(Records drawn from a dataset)
-*-

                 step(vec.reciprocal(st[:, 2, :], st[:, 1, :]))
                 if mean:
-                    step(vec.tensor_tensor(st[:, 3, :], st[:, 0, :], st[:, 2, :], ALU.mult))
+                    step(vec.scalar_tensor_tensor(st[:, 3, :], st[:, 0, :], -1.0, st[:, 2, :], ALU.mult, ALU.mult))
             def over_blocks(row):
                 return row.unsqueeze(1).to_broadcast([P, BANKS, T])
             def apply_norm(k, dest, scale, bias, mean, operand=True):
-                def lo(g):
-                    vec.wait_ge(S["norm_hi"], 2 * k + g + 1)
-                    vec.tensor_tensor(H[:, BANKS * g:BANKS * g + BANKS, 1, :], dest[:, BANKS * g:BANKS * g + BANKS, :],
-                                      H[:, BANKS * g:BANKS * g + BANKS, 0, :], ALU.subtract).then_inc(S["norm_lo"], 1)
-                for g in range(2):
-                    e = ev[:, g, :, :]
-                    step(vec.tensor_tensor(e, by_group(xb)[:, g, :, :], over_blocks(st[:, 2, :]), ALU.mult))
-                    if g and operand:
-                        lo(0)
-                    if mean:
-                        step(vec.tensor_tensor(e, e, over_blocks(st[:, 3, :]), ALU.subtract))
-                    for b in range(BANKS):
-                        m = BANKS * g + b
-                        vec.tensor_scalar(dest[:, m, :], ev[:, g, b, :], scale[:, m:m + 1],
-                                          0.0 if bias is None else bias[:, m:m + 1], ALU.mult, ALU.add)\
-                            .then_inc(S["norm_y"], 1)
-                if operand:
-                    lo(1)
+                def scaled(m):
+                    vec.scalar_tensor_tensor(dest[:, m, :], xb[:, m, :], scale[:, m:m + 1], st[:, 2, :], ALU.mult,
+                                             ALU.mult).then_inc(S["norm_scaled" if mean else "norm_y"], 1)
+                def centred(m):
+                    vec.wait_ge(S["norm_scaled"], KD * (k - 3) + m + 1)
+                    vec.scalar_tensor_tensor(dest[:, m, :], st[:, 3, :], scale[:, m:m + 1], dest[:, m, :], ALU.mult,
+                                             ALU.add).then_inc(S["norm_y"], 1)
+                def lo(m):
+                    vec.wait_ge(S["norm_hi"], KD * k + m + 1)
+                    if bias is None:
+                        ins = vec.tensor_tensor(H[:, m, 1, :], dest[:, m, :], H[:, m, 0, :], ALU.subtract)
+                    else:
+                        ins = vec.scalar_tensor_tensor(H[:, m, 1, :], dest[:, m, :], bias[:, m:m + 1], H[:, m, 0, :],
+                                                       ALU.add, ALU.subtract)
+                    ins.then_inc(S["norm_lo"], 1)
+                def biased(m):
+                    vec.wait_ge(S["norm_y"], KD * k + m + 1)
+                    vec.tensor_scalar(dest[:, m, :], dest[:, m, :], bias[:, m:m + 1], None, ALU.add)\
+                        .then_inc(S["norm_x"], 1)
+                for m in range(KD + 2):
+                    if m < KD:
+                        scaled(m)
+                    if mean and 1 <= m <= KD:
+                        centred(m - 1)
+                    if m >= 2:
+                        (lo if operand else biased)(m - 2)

-*-

Which lines of the records contain the word "None"? Copy each of them.

→ **EXERCISE ANSWER**
-                                          0.0 if bias is None else bias[:, m:m + 1], ALU.mult, ALU.add)\
+                    if bias is None:
+                    vec.tensor_scalar(dest[:, m, :], dest[:, m, :], bias[:, m:m + 1], None, ALU.add)\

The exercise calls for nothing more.